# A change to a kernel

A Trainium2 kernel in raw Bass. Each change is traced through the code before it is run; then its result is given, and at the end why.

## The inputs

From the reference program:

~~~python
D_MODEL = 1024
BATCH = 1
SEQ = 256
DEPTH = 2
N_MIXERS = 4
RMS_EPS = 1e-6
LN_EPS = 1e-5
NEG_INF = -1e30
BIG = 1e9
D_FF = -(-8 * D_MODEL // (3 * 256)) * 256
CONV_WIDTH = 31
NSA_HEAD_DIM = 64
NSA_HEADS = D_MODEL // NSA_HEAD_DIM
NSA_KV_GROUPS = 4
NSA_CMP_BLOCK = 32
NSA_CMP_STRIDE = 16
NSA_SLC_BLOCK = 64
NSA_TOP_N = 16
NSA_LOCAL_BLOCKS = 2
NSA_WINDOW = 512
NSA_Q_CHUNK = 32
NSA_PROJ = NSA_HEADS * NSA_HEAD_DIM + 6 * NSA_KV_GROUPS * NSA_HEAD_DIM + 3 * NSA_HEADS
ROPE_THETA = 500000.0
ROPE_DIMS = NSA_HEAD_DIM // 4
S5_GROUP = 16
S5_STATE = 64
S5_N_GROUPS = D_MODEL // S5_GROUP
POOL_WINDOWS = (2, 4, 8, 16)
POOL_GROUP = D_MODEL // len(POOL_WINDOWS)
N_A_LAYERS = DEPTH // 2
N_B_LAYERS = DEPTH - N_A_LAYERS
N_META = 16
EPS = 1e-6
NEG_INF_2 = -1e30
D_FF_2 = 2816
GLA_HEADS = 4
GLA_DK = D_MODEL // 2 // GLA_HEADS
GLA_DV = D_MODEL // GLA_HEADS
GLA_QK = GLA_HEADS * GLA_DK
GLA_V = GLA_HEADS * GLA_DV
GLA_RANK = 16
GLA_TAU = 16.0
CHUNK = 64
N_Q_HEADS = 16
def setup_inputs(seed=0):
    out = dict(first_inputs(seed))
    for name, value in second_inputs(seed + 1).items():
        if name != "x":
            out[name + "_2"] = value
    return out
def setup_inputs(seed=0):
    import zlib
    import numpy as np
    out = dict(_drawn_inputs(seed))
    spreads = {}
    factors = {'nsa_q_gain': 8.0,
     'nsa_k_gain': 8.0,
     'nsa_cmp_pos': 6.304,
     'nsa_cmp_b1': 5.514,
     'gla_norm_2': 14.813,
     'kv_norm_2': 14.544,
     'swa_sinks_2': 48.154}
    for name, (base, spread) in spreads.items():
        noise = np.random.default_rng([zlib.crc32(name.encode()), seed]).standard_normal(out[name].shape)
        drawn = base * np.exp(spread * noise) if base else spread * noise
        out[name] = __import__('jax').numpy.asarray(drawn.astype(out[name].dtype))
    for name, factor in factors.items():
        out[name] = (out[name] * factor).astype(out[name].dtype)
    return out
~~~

What you should do: Scan the listing and report each line where the word "change" shows up.

Exercise answer:
# A change to a kernel
A Trainium2 kernel in raw Bass. Each change is traced through the code before it is run; then its result is given, and at the end why.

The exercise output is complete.